» What to do
With both ends included, repeat exactly the lines of the entries below from the one containing "becomes a t2 tile." down to the one containing "becomes three nested", and no others.

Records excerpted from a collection

* * * *

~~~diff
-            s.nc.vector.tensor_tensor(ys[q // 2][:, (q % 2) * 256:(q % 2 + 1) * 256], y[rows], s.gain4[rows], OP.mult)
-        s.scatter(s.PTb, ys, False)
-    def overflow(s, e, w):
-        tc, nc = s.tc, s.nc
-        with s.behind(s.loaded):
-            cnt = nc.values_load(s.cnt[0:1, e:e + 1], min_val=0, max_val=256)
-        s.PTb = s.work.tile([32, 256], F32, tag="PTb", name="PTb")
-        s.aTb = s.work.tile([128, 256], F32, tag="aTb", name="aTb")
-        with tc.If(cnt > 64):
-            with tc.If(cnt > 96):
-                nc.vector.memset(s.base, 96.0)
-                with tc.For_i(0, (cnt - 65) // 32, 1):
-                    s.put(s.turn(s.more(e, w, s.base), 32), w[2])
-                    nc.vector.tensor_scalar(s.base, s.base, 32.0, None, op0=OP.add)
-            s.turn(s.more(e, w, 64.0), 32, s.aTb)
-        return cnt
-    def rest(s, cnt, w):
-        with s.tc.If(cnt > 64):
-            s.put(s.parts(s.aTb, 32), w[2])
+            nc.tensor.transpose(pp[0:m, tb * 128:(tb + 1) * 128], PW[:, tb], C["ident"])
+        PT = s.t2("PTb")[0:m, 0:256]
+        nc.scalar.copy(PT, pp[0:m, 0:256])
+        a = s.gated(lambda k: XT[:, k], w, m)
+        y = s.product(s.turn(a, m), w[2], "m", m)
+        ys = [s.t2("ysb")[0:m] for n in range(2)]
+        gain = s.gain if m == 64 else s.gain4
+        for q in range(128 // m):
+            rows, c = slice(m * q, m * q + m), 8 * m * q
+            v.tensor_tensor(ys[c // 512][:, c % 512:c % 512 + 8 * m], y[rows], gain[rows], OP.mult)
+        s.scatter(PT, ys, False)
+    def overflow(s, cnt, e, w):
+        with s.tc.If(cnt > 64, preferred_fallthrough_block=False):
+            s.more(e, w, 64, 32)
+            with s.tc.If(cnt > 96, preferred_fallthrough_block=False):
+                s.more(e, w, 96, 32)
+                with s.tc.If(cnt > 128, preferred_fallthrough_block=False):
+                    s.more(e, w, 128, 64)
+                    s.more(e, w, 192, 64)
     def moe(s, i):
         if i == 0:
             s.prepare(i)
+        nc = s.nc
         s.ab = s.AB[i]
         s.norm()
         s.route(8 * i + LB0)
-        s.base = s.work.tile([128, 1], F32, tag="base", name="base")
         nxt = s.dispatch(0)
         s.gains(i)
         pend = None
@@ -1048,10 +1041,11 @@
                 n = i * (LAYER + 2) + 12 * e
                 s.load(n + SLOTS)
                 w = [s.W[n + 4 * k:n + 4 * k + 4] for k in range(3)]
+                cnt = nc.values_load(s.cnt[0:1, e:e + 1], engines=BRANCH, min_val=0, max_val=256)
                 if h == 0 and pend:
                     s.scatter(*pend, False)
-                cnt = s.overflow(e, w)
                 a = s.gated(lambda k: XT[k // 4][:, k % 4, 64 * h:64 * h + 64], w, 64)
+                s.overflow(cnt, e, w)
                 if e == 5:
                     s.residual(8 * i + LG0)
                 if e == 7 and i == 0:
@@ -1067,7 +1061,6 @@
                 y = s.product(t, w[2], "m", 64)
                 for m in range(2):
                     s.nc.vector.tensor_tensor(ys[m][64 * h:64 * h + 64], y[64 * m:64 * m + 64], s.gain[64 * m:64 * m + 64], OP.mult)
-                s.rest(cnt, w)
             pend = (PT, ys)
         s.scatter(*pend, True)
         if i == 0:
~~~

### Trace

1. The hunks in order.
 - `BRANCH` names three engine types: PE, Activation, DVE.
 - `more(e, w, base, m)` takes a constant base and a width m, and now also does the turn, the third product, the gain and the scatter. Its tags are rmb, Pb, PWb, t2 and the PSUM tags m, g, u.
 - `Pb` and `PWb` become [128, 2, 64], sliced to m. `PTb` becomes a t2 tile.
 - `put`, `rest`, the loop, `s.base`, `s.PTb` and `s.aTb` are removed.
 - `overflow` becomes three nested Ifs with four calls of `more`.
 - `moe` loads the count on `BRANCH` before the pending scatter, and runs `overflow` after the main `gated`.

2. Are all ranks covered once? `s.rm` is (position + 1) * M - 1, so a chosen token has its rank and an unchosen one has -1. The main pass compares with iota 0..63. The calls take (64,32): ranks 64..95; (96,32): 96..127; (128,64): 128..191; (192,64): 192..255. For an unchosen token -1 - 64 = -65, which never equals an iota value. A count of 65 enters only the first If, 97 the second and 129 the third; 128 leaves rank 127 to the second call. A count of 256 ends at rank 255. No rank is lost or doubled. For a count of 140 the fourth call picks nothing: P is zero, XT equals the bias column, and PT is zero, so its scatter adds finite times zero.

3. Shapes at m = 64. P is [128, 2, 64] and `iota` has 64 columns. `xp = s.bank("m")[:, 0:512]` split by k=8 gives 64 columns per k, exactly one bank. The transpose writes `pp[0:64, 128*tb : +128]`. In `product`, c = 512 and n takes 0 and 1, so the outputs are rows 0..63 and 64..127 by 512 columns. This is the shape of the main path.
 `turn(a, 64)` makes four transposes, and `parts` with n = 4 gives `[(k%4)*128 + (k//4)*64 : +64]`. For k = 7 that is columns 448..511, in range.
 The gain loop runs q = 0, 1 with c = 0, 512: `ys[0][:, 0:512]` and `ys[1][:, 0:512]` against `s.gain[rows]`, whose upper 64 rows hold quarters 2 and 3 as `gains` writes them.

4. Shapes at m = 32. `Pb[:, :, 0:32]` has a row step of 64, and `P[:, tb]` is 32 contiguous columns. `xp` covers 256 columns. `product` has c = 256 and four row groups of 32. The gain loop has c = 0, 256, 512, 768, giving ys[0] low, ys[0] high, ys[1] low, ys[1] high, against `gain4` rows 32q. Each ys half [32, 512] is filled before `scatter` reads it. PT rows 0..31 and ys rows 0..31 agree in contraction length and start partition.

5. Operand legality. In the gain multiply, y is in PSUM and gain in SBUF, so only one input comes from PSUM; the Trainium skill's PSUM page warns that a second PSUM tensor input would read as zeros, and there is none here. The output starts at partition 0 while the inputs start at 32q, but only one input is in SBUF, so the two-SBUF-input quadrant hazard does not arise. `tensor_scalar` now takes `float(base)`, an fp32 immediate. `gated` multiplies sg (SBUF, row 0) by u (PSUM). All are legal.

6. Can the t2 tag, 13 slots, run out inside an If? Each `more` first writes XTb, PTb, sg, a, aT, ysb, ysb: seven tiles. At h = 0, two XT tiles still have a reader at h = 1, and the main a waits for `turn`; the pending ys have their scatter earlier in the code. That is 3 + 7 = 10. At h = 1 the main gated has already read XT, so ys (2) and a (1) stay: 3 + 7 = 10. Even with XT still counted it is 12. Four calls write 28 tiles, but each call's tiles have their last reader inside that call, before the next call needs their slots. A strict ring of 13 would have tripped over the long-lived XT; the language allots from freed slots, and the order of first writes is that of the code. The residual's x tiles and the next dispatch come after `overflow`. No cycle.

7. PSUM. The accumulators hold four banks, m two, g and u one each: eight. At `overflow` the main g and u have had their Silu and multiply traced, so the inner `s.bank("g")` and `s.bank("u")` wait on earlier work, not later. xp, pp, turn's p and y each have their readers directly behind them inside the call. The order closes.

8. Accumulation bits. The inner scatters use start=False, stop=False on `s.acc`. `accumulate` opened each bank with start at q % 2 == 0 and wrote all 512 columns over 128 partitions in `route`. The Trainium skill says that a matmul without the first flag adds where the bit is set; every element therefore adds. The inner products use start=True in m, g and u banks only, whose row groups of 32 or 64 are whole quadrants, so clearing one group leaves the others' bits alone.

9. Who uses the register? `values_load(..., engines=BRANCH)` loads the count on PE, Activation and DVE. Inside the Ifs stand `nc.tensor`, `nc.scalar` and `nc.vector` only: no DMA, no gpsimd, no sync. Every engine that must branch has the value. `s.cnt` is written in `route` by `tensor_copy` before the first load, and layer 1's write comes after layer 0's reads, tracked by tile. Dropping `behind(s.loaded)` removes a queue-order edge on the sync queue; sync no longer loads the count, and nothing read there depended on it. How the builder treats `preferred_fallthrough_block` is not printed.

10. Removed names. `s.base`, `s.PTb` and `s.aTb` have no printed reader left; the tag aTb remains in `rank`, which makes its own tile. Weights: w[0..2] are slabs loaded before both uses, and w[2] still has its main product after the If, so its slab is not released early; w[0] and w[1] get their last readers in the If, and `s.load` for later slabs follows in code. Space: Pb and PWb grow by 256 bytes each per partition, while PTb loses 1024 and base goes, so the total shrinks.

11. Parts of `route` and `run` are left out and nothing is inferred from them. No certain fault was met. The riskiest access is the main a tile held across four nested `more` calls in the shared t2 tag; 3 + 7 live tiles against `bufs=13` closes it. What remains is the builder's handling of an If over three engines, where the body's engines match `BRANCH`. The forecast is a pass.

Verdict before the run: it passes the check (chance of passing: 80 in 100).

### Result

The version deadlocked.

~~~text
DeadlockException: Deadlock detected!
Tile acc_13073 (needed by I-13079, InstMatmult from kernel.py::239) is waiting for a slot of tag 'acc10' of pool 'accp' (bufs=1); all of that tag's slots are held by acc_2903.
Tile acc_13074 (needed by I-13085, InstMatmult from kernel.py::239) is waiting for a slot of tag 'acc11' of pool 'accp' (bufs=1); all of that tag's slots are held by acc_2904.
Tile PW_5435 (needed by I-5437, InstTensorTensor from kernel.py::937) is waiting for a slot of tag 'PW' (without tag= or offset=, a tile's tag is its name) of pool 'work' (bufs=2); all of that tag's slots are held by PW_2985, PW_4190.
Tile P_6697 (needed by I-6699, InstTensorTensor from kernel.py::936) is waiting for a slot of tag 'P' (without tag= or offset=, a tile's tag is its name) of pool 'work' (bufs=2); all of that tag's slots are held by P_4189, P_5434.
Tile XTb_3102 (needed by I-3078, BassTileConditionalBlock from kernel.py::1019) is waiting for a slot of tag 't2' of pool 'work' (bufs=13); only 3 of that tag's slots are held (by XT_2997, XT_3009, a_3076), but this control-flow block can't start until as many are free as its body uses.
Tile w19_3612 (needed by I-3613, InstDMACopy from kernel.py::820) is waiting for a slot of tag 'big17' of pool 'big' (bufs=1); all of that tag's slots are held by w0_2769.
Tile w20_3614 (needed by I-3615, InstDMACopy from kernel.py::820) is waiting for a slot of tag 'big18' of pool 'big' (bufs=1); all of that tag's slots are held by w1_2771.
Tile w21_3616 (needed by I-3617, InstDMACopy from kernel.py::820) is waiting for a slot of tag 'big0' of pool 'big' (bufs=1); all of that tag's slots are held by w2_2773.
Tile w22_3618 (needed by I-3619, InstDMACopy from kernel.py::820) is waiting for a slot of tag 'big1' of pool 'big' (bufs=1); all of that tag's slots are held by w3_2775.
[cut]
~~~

* * * *

» Result
 - `Pb` and `PWb` become [128, 2, 64], sliced to m. `PTb` becomes a t2 tile.
 - `put`, `rest`, the loop, `s.base`, `s.PTb` and `s.aTb` are removed.
 - `overflow` becomes three nested Ifs with four calls of `more`.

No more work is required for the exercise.